Source information:
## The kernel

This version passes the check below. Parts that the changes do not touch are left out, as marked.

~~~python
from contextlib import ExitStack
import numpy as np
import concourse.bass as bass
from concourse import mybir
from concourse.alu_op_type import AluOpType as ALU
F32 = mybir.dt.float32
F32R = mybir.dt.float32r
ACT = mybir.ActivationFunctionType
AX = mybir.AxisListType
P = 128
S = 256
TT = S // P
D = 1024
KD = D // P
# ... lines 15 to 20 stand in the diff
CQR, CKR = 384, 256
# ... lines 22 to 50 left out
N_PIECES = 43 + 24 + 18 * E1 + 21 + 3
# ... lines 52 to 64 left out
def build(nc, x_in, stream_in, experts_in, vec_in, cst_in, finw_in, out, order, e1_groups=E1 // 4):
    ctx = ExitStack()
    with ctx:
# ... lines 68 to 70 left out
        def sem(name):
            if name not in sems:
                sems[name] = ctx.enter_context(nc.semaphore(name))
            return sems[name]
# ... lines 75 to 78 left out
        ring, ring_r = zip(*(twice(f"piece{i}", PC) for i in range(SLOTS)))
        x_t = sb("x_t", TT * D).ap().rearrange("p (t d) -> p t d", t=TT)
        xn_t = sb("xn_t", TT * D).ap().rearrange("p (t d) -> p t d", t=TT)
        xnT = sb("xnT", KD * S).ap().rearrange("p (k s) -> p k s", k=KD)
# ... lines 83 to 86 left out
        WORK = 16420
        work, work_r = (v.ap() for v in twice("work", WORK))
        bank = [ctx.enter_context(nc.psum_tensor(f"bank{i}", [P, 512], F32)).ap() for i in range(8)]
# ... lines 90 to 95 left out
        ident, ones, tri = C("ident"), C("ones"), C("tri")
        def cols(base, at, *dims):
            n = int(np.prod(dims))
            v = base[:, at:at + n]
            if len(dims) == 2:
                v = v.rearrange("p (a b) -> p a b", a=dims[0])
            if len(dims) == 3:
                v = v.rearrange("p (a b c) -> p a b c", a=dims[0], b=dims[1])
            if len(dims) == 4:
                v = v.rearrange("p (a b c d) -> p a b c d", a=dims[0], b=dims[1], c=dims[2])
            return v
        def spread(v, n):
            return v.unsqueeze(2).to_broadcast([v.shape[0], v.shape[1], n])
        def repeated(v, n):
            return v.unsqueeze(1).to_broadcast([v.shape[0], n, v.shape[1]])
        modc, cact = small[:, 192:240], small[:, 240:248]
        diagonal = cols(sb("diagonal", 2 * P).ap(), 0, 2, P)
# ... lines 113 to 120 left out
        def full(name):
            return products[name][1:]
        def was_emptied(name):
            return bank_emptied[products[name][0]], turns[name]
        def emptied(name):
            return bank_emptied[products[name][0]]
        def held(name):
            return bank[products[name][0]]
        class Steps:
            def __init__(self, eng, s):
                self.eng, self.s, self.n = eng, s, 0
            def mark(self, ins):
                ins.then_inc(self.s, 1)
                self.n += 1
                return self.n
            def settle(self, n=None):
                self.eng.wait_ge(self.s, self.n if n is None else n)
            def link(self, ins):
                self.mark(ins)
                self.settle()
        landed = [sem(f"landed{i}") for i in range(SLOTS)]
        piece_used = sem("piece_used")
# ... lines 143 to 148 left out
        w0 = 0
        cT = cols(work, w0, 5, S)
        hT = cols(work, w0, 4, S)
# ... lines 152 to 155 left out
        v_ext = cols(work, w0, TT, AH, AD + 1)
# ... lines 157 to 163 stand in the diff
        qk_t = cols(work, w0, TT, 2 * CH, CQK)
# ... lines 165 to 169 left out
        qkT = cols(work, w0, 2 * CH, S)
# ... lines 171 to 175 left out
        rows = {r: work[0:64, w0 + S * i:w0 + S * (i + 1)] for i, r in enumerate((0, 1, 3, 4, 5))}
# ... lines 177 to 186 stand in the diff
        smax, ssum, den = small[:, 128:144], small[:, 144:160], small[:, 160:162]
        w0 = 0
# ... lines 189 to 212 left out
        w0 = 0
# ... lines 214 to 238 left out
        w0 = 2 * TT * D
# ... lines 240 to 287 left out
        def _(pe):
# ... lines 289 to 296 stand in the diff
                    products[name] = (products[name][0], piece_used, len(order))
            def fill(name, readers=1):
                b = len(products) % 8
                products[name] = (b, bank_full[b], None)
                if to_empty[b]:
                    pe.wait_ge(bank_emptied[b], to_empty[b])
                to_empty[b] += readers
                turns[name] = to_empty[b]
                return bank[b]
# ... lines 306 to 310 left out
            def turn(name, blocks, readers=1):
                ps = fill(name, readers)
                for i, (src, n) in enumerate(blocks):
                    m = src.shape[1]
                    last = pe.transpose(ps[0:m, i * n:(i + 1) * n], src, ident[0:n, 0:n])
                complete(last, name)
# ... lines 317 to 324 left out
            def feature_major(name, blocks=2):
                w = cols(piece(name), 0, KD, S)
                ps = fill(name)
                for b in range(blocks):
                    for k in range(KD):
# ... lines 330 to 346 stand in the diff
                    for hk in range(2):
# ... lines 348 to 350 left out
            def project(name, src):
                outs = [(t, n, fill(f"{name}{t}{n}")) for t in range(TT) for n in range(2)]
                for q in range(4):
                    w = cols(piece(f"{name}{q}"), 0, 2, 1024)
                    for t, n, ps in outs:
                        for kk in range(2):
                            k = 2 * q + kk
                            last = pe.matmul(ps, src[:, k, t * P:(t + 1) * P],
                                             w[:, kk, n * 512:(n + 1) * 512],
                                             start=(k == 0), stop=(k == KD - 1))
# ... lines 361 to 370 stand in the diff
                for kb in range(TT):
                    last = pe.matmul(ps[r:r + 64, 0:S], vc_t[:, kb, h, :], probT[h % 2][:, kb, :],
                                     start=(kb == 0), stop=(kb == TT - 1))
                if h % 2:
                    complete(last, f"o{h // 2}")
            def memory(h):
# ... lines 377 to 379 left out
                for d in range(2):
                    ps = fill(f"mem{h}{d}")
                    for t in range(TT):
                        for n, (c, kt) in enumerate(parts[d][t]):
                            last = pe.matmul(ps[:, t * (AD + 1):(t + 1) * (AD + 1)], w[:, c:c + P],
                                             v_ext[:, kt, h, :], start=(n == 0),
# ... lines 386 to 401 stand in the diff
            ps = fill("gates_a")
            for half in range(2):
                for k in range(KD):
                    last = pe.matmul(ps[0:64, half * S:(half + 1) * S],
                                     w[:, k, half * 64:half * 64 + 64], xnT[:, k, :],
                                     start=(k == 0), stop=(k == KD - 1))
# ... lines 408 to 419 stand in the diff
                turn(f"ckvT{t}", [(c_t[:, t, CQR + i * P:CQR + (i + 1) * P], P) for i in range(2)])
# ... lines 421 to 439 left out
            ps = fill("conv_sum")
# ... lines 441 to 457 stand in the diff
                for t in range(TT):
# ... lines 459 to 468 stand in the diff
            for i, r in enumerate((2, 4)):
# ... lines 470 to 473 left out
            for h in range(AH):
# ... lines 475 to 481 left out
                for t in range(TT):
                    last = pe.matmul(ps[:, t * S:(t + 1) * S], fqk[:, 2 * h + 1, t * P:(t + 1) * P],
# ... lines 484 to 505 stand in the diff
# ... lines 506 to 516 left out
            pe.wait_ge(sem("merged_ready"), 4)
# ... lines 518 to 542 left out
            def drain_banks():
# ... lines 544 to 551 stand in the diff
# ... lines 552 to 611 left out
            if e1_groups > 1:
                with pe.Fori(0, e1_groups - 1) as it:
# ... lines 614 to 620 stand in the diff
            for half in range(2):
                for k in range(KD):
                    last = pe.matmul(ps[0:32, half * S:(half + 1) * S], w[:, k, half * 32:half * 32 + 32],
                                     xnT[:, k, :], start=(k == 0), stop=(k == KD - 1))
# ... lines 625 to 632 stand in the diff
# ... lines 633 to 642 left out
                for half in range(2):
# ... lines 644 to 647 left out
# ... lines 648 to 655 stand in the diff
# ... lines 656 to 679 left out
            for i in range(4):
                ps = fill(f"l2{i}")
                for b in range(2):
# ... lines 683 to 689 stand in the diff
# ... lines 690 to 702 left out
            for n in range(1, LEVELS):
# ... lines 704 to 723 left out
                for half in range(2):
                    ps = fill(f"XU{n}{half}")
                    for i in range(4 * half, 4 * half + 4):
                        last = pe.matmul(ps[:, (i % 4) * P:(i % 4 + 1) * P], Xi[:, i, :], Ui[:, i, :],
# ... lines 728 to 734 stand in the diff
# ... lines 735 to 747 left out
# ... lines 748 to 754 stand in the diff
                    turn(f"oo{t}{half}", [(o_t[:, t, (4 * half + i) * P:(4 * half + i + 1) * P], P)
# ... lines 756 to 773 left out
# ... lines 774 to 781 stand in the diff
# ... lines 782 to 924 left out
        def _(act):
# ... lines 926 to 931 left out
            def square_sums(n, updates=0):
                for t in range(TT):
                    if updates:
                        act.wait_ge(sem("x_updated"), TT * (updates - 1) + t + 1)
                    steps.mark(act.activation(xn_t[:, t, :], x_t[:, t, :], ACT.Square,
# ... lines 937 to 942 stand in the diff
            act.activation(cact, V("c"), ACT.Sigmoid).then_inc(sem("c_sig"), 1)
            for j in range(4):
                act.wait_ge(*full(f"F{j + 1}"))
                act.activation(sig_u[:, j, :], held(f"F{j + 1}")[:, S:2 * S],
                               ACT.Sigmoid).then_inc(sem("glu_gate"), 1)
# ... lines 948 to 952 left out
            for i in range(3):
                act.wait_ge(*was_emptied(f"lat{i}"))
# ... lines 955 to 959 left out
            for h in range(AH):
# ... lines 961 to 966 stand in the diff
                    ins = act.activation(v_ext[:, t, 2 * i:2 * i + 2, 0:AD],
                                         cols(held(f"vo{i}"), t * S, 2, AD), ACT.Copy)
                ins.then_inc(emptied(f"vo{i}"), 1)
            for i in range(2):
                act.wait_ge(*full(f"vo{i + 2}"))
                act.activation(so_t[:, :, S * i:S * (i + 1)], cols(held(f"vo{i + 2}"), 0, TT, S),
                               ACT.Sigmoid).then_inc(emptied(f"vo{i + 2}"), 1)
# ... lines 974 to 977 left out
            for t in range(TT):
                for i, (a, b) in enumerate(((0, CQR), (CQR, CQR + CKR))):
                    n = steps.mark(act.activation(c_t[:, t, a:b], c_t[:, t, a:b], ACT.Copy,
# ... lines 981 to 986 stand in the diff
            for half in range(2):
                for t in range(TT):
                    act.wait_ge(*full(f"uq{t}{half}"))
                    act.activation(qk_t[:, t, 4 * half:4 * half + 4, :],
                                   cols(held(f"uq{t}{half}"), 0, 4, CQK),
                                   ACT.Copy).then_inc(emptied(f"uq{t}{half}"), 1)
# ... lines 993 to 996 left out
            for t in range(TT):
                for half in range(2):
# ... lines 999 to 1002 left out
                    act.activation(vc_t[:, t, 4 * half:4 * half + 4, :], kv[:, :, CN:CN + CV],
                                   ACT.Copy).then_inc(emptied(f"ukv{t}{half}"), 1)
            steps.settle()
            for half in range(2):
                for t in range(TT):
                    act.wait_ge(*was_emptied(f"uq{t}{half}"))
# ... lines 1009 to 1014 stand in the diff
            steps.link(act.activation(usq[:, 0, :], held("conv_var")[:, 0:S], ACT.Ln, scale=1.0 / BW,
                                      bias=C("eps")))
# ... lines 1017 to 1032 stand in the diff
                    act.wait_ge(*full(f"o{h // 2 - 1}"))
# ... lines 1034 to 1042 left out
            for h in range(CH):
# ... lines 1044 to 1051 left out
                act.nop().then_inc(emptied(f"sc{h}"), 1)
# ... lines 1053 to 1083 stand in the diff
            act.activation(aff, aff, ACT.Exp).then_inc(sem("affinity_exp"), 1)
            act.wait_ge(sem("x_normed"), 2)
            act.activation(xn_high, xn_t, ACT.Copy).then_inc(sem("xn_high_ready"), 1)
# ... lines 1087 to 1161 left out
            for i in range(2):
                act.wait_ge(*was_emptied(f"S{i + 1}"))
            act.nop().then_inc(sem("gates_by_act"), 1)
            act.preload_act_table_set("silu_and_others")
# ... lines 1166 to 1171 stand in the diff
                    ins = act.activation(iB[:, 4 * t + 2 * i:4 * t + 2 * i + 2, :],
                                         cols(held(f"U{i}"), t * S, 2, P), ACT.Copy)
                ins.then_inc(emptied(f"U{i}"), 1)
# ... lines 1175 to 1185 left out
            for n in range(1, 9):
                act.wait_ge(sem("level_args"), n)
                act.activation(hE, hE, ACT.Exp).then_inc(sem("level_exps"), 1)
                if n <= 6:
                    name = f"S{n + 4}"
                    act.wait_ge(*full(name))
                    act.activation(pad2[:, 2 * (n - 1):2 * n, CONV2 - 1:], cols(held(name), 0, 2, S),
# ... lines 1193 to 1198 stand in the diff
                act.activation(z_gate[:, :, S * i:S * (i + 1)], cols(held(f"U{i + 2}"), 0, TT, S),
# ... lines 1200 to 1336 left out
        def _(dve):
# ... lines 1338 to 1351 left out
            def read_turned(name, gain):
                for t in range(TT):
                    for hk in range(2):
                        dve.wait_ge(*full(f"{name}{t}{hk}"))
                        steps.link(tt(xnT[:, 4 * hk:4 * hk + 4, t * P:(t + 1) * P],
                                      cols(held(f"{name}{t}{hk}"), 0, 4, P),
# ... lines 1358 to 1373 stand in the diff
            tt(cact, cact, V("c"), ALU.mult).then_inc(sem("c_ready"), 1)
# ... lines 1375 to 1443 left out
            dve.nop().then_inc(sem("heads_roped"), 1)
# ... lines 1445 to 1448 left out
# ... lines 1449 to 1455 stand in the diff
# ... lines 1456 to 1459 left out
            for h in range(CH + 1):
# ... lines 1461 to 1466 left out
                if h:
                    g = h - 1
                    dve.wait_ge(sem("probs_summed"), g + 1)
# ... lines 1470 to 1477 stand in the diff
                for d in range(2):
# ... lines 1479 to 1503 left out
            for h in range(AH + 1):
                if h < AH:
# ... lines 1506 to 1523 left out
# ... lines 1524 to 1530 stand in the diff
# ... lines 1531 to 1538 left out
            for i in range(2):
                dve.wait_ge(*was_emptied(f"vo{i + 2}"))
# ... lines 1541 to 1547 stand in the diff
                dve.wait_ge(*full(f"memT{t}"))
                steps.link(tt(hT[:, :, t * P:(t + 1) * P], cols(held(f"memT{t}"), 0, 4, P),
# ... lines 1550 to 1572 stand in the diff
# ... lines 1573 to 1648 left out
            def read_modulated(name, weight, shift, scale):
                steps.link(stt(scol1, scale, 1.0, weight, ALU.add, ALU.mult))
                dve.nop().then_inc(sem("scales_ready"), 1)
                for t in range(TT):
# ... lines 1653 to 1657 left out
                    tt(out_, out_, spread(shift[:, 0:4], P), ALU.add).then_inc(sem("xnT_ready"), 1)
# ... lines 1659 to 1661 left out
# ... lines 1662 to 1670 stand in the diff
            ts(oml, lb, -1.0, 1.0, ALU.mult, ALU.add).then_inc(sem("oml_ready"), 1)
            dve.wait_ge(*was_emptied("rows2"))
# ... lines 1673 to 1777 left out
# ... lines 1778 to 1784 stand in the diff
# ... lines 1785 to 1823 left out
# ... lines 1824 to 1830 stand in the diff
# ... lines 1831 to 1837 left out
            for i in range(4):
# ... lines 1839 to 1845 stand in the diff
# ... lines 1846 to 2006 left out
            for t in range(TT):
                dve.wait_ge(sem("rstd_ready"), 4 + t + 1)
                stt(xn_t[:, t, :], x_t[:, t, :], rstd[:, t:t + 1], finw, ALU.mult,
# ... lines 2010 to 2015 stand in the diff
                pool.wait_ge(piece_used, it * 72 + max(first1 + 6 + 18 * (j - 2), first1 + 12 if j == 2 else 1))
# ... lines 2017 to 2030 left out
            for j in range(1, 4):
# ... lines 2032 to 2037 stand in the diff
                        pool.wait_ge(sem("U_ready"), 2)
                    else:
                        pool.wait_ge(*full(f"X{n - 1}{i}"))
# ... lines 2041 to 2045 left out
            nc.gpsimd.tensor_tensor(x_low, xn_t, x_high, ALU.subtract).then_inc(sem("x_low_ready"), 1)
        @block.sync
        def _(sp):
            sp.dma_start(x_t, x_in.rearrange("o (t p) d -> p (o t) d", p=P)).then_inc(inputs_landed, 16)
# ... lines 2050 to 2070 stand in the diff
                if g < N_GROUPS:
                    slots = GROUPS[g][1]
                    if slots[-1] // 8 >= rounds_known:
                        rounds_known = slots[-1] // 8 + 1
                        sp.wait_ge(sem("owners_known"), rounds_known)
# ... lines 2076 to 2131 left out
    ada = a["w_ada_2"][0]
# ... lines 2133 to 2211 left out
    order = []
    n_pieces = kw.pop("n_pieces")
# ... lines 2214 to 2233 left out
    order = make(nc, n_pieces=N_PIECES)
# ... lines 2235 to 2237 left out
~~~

Work request:
Write out exactly, please, the lines beginning at the start of the material and ending with the line that holds "F32R = mybir.dt.float32r", both included.

Task result:
## The kernel

This version passes the check below. Parts that the changes do not touch are left out, as marked.

~~~python
from contextlib import ExitStack
import numpy as np
import concourse.bass as bass
from concourse import mybir
from concourse.alu_op_type import AluOpType as ALU
F32 = mybir.dt.float32
F32R = mybir.dt.float32r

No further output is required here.